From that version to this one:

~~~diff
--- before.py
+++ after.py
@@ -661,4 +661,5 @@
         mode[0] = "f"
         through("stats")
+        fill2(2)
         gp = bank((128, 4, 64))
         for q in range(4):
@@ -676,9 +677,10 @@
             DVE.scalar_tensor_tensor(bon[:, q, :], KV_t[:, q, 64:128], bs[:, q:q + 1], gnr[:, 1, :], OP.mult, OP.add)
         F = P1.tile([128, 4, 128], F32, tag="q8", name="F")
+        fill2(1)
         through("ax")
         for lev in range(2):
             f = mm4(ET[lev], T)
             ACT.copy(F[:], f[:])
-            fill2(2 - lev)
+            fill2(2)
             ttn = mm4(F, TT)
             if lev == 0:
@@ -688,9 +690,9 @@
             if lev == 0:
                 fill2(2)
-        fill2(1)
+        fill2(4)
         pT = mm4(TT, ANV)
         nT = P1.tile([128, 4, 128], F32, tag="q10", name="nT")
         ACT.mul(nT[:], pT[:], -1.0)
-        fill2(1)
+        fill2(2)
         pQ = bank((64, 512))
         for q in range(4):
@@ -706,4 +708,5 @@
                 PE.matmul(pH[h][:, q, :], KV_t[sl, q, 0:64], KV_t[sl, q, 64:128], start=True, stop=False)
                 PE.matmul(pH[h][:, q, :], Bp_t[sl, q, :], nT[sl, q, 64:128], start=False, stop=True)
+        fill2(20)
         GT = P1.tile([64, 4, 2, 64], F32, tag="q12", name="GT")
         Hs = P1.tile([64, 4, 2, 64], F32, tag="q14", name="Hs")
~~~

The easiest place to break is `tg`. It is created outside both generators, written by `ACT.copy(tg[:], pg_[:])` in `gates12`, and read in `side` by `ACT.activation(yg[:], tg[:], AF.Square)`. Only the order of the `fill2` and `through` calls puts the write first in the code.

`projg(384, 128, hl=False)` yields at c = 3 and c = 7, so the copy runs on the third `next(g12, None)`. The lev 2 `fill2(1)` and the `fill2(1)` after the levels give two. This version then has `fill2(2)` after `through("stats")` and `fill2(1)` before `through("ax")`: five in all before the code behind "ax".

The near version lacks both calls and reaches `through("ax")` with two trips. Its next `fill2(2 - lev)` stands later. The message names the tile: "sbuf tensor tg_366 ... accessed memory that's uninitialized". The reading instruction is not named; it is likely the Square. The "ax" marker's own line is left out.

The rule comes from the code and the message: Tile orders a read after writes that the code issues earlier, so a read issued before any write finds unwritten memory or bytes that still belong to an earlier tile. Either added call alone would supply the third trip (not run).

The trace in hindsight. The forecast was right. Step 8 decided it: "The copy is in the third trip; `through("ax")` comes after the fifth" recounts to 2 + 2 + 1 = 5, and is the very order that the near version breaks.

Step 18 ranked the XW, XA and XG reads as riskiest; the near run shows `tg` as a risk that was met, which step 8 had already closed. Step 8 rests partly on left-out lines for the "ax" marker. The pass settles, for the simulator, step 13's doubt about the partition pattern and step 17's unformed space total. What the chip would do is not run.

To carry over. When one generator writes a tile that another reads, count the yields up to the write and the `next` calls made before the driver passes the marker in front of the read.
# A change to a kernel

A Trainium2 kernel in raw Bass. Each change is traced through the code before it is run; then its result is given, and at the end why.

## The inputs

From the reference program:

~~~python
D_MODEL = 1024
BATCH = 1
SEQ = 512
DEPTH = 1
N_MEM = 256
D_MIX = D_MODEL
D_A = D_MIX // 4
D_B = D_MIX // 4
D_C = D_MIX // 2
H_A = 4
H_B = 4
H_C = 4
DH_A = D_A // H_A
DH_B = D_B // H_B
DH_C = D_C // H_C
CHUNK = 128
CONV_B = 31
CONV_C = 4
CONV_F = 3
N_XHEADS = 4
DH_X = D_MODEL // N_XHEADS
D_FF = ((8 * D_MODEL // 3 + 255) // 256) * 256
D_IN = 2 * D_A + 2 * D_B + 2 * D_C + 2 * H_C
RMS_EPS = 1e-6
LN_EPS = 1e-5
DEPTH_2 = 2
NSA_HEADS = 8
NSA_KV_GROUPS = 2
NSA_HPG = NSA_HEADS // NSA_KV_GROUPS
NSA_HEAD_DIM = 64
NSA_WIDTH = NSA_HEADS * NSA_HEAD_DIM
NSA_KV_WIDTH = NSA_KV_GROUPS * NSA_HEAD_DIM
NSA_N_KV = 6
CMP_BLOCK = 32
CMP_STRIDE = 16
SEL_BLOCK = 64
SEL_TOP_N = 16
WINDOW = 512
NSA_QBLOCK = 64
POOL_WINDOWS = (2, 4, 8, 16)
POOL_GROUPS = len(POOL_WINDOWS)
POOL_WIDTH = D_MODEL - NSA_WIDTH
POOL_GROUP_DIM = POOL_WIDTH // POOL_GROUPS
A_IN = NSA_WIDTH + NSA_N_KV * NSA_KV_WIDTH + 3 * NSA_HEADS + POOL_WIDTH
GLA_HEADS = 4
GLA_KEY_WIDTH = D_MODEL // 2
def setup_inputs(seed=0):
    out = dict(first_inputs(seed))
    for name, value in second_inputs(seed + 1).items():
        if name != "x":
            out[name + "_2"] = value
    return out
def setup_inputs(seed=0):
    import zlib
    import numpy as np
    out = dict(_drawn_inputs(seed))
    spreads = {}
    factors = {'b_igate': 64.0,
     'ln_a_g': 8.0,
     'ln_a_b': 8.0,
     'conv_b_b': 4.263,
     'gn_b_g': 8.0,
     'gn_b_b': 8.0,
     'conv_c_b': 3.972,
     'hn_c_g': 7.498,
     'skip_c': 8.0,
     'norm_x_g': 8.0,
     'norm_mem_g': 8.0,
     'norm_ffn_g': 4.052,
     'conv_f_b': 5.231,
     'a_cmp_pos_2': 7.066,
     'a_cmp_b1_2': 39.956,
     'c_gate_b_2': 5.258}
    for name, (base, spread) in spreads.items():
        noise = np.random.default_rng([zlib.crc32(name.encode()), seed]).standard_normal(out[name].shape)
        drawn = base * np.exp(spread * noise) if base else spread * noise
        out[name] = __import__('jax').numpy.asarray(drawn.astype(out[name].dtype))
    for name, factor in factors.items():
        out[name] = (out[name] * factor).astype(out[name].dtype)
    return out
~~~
....
Go through the listing above and repeat all of it exactly.

From that version to this one:

~~~diff
--- before.py
+++ after.py
@@ -661,4 +661,5 @@
         mode[0] = "f"
         through("stats")
+        fill2(2)
         gp = bank((128, 4, 64))
         for q in range(4):
@@ -676,9 +677,10 @@
             DVE.scalar_tensor_tensor(bon[:, q, :], KV_t[:, q, 64:128], bs[:, q:q + 1], gnr[:, 1, :], OP.mult, OP.add)
         F = P1.tile([128, 4, 128], F32, tag="q8", name="F")
+        fill2(1)
         through("ax")
         for lev in range(2):
             f = mm4(ET[lev], T)
             ACT.copy(F[:], f[:])
-            fill2(2 - lev)
+            fill2(2)
             ttn = mm4(F, TT)
             if lev == 0:
@@ -688,9 +690,9 @@
             if lev == 0:
                 fill2(2)
-        fill2(1)
+        fill2(4)
         pT = mm4(TT, ANV)
         nT = P1.tile([128, 4, 128], F32, tag="q10", name="nT")
         ACT.mul(nT[:], pT[:], -1.0)
-        fill2(1)
+        fill2(2)
         pQ = bank((64, 512))
         for q in range(4):
@@ -706,4 +708,5 @@
                 PE.matmul(pH[h][:, q, :], KV_t[sl, q, 0:64], KV_t[sl, q, 64:128], start=True, stop=False)
                 PE.matmul(pH[h][:, q, :], Bp_t[sl, q, :], nT[sl, q, 64:128], start=False, stop=True)
+        fill2(20)
         GT = P1.tile([64, 4, 2, 64], F32, tag="q12", name="GT")
         Hs = P1.tile([64, 4, 2, 64], F32, tag="q14", name="Hs")
~~~

The easiest place to break is `tg`. It is created outside both generators, written by `ACT.copy(tg[:], pg_[:])` in `gates12`, and read in `side` by `ACT.activation(yg[:], tg[:], AF.Square)`. Only the order of the `fill2` and `through` calls puts the write first in the code.

`projg(384, 128, hl=False)` yields at c = 3 and c = 7, so the copy runs on the third `next(g12, None)`. The lev 2 `fill2(1)` and the `fill2(1)` after the levels give two. This version then has `fill2(2)` after `through("stats")` and `fill2(1)` before `through("ax")`: five in all before the code behind "ax".

The near version lacks both calls and reaches `through("ax")` with two trips. Its next `fill2(2 - lev)` stands later. The message names the tile: "sbuf tensor tg_366 ... accessed memory that's uninitialized". The reading instruction is not named; it is likely the Square. The "ax" marker's own line is left out.

The rule comes from the code and the message: Tile orders a read after writes that the code issues earlier, so a read issued before any write finds unwritten memory or bytes that still belong to an earlier tile. Either added call alone would supply the third trip (not run).

The trace in hindsight. The forecast was right. Step 8 decided it: "The copy is in the third trip; `through("ax")` comes after the fifth" recounts to 2 + 2 + 1 = 5, and is the very order that the near version breaks.

Step 18 ranked the XW, XA and XG reads as riskiest; the near run shows `tg` as a risk that was met, which step 8 had already closed. Step 8 rests partly on left-out lines for the "ax" marker. The pass settles, for the simulator, step 13's doubt about the partition pattern and step 17's unformed space total. What the chip would do is not run.

To carry over. When one generator writes a tile that another reads, count the yields up to the write and the `next` calls made before the driver passes the marker in front of the read.
# A change to a kernel

A Trainium2 kernel in raw Bass. Each change is traced through the code before it is run; then its result is given, and at the end why.

## The inputs

From the reference program:

~~~python
D_MODEL = 1024
BATCH = 1
SEQ = 512
DEPTH = 1
N_MEM = 256
D_MIX = D_MODEL
D_A = D_MIX // 4
D_B = D_MIX // 4
D_C = D_MIX // 2
H_A = 4
H_B = 4
H_C = 4
DH_A = D_A // H_A
DH_B = D_B // H_B
DH_C = D_C // H_C
CHUNK = 128
CONV_B = 31
CONV_C = 4
CONV_F = 3
N_XHEADS = 4
DH_X = D_MODEL // N_XHEADS
D_FF = ((8 * D_MODEL // 3 + 255) // 256) * 256
D_IN = 2 * D_A + 2 * D_B + 2 * D_C + 2 * H_C
RMS_EPS = 1e-6
LN_EPS = 1e-5
DEPTH_2 = 2
NSA_HEADS = 8
NSA_KV_GROUPS = 2
NSA_HPG = NSA_HEADS // NSA_KV_GROUPS
NSA_HEAD_DIM = 64
NSA_WIDTH = NSA_HEADS * NSA_HEAD_DIM
NSA_KV_WIDTH = NSA_KV_GROUPS * NSA_HEAD_DIM
NSA_N_KV = 6
CMP_BLOCK = 32
CMP_STRIDE = 16
SEL_BLOCK = 64
SEL_TOP_N = 16
WINDOW = 512
NSA_QBLOCK = 64
POOL_WINDOWS = (2, 4, 8, 16)
POOL_GROUPS = len(POOL_WINDOWS)
POOL_WIDTH = D_MODEL - NSA_WIDTH
POOL_GROUP_DIM = POOL_WIDTH // POOL_GROUPS
A_IN = NSA_WIDTH + NSA_N_KV * NSA_KV_WIDTH + 3 * NSA_HEADS + POOL_WIDTH
GLA_HEADS = 4
GLA_KEY_WIDTH = D_MODEL // 2
def setup_inputs(seed=0):
    out = dict(first_inputs(seed))
    for name, value in second_inputs(seed + 1).items():
        if name != "x":
            out[name + "_2"] = value
    return out
def setup_inputs(seed=0):
    import zlib
    import numpy as np
    out = dict(_drawn_inputs(seed))
    spreads = {}
    factors = {'b_igate': 64.0,
     'ln_a_g': 8.0,
     'ln_a_b': 8.0,
     'conv_b_b': 4.263,
     'gn_b_g': 8.0,
     'gn_b_b': 8.0,
     'conv_c_b': 3.972,
     'hn_c_g': 7.498,
     'skip_c': 8.0,
     'norm_x_g': 8.0,
     'norm_mem_g': 8.0,
     'norm_ffn_g': 4.052,
     'conv_f_b': 5.231,
     'a_cmp_pos_2': 7.066,
     'a_cmp_b1_2': 39.956,
     'c_gate_b_2': 5.258}
    for name, (base, spread) in spreads.items():
        noise = np.random.default_rng([zlib.crc32(name.encode()), seed]).standard_normal(out[name].shape)
        drawn = base * np.exp(spread * noise) if base else spread * noise
        out[name] = __import__('jax').numpy.asarray(drawn.astype(out[name].dtype))
    for name, factor in factors.items():
        out[name] = (out[name] * factor).astype(out[name].dtype)
    return out
~~~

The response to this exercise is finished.